### [Work request]
Scan the records below for the word "items". Copy each line where it appears.
-- Data for the task follows --
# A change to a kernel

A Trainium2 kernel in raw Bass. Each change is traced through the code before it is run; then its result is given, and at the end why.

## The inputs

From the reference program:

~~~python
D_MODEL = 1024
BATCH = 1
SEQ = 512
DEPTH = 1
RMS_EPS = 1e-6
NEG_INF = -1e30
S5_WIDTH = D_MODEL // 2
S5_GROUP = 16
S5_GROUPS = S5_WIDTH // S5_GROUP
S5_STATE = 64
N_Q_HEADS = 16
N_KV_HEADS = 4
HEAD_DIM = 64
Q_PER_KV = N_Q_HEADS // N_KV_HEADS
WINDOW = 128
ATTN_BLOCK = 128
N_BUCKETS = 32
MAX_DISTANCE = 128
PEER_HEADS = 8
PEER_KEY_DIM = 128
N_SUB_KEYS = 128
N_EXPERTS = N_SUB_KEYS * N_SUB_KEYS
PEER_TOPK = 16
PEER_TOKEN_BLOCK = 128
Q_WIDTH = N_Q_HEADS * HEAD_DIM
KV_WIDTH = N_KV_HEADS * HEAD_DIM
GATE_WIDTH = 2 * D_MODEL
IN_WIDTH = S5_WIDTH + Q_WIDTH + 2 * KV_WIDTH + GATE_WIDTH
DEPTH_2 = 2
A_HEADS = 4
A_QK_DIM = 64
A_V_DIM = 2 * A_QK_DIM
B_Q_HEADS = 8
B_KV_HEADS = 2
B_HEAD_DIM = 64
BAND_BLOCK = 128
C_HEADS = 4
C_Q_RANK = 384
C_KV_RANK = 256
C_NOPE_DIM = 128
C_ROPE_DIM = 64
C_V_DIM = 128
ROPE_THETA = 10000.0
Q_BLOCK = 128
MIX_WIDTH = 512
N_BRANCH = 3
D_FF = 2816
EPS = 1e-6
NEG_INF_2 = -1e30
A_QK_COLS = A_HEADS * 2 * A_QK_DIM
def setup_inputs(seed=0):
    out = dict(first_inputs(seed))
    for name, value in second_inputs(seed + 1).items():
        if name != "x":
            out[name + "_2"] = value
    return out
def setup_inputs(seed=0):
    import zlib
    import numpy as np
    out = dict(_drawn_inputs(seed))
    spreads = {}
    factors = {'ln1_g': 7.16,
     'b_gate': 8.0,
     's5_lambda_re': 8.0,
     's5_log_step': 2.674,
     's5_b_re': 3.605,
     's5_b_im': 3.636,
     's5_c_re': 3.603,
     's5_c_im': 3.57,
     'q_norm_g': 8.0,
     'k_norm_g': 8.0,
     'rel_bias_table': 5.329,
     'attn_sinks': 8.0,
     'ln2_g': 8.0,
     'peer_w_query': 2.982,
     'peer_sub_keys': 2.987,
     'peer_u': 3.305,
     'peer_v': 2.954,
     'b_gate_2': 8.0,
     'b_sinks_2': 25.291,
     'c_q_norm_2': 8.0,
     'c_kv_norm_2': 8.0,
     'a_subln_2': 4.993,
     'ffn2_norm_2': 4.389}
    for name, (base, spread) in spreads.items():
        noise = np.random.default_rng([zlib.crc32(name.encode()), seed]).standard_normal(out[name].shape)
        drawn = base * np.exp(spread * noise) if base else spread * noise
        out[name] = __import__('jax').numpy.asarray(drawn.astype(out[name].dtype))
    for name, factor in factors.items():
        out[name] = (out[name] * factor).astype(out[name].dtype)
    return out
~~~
-- Data for the task concluded --
### [Result below]
    for name, value in second_inputs(seed + 1).items():
    for name, (base, spread) in spreads.items():
    for name, factor in factors.items():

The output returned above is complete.